§ PROBLEM DETAILS
Could you reproduce the lines below from the one with "# ... lines 1396 to 1407 stand in the diff" through the one with "V.tensor_tensor(sqd[:, H:2 *"? Keep both ends and add nothing.

§ INFORMATION GIVEN
=== Section Start ===

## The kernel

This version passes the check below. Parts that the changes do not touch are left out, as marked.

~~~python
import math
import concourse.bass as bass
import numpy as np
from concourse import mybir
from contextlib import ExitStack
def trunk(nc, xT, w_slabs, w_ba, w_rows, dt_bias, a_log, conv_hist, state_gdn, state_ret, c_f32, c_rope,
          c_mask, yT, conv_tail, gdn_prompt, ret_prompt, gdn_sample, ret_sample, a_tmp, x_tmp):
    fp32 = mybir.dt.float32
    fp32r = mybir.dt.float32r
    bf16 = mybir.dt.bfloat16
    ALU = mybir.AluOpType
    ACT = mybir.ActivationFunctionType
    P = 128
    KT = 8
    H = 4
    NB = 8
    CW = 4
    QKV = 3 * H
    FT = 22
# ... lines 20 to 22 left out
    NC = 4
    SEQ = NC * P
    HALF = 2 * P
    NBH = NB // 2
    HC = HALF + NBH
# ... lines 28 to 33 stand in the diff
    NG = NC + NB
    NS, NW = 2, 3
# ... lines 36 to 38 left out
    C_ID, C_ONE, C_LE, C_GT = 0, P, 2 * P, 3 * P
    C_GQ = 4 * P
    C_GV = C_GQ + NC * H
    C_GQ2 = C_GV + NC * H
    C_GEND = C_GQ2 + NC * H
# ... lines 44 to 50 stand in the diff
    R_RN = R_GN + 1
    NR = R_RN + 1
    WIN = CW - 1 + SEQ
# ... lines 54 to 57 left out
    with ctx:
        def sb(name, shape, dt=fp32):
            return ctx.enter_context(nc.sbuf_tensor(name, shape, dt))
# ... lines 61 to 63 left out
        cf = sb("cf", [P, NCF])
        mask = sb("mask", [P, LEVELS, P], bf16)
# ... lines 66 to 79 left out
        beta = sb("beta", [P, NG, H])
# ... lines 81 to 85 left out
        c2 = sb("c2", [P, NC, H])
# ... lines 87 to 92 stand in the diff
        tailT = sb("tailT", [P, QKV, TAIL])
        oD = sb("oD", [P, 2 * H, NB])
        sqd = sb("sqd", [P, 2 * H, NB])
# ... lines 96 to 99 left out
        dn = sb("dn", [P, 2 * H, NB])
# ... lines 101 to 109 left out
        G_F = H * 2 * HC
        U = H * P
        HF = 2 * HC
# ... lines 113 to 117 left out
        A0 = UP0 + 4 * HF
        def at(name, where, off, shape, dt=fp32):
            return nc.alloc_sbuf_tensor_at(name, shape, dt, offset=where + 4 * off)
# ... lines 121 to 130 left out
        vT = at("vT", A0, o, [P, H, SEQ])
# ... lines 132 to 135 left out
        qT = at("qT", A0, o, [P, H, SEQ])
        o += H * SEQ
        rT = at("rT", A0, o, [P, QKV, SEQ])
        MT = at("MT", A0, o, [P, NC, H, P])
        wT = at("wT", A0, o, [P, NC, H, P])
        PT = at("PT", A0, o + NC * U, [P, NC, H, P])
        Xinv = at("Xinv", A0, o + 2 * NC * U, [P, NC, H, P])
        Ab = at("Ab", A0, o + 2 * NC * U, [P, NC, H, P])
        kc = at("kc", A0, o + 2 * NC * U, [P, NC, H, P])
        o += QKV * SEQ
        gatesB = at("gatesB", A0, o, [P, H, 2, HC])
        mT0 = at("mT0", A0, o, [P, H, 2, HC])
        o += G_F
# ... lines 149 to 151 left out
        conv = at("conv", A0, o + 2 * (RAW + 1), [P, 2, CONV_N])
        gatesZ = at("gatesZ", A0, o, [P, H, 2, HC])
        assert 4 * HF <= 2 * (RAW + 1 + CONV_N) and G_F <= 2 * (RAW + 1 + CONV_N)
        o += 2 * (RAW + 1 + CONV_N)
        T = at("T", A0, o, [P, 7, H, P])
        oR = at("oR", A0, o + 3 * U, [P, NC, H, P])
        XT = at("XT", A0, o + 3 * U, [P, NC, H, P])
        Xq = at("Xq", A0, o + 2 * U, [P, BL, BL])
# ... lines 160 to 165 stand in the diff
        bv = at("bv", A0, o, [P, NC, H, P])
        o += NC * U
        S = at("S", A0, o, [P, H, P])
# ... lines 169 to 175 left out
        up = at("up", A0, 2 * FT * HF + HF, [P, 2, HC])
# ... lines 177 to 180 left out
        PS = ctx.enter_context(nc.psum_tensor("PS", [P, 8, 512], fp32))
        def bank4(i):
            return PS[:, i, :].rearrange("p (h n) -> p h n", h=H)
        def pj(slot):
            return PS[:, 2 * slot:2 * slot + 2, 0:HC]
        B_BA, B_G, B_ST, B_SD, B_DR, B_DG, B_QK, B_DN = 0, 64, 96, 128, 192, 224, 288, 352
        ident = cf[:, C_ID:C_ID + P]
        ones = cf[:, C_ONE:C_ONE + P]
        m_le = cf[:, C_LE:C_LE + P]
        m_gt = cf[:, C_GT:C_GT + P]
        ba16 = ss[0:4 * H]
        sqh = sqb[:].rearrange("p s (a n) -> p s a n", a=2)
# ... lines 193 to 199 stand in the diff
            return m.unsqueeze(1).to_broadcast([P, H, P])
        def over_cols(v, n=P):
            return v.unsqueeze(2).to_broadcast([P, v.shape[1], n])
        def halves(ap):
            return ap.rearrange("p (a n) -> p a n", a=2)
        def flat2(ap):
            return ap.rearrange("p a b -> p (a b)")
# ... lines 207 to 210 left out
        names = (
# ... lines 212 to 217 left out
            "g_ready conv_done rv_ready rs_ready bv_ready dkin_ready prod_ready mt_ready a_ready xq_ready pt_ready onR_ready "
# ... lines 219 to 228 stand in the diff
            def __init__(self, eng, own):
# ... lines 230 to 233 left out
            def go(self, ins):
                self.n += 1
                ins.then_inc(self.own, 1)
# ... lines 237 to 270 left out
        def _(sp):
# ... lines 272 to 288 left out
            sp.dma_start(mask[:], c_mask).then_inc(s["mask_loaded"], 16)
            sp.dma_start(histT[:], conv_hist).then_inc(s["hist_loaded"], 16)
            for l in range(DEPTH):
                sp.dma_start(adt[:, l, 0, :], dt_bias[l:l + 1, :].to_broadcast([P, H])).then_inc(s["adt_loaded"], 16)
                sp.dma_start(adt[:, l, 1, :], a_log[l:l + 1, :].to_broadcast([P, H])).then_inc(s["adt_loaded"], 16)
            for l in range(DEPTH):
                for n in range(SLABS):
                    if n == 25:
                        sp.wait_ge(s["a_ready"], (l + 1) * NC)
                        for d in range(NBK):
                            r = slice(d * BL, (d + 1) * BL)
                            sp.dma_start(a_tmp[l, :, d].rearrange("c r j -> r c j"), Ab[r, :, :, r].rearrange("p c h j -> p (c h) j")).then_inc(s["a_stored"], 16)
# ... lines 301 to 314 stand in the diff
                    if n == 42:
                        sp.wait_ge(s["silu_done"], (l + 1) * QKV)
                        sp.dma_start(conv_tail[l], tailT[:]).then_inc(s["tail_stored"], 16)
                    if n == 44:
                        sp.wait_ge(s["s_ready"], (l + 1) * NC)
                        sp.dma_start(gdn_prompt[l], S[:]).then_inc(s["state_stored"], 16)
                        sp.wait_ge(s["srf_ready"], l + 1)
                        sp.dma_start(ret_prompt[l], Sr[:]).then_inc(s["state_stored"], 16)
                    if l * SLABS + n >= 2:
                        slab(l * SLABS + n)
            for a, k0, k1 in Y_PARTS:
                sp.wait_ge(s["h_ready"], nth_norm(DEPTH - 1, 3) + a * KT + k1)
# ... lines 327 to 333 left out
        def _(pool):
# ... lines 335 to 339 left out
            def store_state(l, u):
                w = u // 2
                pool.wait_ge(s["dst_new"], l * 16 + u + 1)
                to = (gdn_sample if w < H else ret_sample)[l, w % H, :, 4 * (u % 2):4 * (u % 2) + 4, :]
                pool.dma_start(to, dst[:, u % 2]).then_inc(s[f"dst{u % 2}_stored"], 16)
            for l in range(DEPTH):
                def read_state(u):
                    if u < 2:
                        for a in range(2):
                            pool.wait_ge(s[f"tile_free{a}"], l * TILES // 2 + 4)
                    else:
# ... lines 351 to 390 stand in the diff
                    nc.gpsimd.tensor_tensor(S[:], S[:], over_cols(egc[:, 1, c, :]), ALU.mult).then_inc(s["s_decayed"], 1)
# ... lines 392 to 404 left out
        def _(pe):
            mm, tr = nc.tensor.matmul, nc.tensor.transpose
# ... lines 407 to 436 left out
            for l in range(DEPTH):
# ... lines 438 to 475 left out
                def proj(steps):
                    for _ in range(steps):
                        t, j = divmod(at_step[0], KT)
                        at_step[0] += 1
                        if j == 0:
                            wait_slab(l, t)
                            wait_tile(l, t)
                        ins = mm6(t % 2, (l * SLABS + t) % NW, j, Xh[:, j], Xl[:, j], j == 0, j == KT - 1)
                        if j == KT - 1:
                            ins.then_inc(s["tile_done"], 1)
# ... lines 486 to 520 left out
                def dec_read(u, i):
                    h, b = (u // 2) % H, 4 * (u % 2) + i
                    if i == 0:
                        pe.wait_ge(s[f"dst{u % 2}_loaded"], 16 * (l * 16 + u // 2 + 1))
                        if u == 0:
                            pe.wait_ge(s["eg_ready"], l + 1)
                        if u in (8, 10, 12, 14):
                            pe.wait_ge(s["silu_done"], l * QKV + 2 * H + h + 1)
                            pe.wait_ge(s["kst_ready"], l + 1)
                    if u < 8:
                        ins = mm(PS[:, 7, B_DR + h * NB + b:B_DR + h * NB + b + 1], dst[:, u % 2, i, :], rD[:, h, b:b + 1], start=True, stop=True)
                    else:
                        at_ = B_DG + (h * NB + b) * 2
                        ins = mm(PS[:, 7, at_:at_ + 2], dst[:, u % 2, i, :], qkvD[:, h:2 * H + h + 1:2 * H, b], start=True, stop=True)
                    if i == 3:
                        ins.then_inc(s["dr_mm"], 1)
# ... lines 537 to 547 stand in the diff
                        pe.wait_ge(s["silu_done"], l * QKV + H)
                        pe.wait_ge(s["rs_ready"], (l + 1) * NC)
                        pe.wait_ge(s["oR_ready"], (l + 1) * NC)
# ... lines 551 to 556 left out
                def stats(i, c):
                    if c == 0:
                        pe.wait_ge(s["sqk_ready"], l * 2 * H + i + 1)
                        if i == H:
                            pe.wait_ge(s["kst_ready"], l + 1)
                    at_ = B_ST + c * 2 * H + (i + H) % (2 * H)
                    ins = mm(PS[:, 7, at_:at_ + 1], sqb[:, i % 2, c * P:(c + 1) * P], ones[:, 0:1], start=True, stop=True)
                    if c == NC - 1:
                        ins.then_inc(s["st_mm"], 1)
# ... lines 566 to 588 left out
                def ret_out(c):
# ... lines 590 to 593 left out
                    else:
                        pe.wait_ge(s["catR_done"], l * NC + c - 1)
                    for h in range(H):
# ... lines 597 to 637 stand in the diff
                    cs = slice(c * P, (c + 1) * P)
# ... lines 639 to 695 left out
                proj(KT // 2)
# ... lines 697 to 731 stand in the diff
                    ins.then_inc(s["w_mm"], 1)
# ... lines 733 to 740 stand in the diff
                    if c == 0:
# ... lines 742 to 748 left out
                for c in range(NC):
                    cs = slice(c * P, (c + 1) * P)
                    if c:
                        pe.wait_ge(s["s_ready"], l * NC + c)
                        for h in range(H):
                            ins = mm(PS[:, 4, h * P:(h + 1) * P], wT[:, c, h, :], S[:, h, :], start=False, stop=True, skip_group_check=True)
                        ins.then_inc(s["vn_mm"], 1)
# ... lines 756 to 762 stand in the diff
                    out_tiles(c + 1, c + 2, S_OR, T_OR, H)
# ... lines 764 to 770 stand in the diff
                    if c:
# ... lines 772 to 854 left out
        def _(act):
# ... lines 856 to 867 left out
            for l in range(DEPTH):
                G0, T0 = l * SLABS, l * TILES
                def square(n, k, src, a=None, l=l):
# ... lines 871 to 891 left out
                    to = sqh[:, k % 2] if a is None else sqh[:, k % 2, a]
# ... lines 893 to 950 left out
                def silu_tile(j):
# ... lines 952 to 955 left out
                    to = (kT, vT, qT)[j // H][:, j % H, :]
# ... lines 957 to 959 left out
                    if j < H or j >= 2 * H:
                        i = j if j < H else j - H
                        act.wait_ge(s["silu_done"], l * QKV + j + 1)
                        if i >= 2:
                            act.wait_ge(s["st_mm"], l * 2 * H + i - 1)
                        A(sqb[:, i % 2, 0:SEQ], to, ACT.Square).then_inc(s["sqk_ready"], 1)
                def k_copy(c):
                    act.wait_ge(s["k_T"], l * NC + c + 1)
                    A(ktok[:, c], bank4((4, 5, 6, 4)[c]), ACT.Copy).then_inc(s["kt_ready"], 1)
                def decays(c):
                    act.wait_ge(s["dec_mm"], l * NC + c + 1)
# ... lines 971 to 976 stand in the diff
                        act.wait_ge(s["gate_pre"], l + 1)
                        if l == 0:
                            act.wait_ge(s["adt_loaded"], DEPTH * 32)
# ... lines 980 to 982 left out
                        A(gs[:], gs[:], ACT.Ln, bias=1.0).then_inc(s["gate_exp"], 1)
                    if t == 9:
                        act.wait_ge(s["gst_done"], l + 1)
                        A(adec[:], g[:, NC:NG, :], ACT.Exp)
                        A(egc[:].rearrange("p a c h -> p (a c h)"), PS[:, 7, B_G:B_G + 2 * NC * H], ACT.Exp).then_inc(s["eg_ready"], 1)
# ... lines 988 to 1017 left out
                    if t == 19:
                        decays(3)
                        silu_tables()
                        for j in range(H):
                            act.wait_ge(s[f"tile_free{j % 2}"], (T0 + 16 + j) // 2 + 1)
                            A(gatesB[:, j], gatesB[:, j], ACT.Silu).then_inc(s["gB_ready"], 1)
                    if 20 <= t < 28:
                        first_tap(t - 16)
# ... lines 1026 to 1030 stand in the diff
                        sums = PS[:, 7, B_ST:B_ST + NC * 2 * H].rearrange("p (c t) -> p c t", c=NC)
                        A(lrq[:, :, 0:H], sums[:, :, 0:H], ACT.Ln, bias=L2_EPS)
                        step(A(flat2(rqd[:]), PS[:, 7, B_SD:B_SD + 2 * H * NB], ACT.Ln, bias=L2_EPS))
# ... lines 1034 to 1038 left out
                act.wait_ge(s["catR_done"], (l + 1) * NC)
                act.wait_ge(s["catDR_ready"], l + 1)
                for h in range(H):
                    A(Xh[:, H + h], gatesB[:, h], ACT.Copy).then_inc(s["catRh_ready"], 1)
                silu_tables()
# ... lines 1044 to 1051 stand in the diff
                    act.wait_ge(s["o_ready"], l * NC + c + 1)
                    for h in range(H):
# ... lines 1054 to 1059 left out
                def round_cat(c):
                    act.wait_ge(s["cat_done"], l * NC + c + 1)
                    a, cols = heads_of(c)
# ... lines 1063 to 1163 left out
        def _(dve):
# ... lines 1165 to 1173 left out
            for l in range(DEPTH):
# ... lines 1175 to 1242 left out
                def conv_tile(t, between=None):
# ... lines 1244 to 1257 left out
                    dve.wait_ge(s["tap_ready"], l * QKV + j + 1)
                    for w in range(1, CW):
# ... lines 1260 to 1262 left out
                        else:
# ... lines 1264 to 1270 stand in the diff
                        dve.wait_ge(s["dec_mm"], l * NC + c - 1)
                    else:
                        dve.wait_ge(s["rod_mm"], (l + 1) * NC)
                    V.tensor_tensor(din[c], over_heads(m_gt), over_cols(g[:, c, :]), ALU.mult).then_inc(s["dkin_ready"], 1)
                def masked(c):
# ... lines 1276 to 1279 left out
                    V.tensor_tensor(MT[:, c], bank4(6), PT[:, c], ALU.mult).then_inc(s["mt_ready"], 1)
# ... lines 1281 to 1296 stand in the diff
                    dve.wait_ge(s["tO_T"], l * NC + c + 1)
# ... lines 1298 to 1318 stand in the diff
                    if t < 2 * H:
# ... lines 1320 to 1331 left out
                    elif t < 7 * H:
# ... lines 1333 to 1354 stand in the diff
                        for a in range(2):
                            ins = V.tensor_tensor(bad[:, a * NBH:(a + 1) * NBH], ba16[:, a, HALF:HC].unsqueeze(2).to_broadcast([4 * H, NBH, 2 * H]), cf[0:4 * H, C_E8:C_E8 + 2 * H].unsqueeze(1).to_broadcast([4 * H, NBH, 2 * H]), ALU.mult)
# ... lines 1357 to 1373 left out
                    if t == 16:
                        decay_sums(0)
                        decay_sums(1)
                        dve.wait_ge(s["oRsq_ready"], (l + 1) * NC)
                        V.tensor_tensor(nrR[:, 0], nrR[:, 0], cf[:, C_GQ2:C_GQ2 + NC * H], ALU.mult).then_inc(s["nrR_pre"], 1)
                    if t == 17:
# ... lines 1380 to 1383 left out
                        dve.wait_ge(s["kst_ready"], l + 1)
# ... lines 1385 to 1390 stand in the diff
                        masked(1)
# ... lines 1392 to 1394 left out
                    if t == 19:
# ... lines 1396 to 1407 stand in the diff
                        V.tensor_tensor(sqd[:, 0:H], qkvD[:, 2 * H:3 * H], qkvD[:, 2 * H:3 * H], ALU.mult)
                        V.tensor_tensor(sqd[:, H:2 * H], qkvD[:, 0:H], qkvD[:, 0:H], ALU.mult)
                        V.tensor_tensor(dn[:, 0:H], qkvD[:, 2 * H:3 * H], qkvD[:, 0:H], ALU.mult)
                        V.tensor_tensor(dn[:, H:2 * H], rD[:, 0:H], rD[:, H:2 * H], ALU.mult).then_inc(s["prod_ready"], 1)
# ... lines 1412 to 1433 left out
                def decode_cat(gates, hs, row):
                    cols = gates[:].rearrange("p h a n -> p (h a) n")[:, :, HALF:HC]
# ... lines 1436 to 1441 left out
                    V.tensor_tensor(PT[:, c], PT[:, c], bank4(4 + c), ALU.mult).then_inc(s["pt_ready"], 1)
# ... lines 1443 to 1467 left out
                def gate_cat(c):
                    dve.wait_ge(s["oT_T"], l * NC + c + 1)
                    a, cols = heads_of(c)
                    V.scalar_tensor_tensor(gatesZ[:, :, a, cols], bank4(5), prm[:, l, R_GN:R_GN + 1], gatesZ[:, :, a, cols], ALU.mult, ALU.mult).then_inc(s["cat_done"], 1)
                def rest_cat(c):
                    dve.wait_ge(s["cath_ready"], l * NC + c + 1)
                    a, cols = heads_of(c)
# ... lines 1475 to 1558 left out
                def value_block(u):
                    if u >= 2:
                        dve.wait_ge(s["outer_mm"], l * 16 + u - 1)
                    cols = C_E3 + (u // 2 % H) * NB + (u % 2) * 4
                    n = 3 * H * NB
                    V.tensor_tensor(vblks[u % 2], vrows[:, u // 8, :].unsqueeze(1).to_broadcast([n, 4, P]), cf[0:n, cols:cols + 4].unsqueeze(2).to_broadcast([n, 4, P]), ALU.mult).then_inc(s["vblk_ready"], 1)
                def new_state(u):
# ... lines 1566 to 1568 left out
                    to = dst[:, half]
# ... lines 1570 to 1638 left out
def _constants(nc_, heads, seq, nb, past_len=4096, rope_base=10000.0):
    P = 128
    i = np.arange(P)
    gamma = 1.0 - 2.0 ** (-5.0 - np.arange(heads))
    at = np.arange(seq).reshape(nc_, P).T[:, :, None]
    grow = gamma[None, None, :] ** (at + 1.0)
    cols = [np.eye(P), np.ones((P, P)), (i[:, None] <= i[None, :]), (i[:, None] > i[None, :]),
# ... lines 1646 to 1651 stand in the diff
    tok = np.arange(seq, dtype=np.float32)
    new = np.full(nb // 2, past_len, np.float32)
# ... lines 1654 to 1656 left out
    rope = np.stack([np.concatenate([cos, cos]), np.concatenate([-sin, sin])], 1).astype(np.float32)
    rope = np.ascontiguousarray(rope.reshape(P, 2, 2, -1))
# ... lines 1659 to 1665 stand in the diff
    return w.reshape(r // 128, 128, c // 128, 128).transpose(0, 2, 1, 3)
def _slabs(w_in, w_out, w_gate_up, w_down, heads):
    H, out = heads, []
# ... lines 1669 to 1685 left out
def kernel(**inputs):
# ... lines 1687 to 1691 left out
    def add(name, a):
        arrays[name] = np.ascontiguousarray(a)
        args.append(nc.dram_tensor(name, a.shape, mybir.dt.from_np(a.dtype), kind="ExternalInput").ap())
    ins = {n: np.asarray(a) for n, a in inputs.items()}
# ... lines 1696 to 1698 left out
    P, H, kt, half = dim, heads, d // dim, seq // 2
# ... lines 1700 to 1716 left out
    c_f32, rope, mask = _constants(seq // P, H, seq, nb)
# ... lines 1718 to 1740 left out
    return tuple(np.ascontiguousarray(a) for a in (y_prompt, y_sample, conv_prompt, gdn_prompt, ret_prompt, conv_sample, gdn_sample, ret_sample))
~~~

=== Section End ===

§ OUTPUT FOR THIS EXERCISE
# ... lines 1396 to 1407 stand in the diff
                        V.tensor_tensor(sqd[:, 0:H], qkvD[:, 2 * H:3 * H], qkvD[:, 2 * H:3 * H], ALU.mult)
                        V.tensor_tensor(sqd[:, H:2 * H], qkvD[:, 0:H], qkvD[:, 0:H], ALU.mult)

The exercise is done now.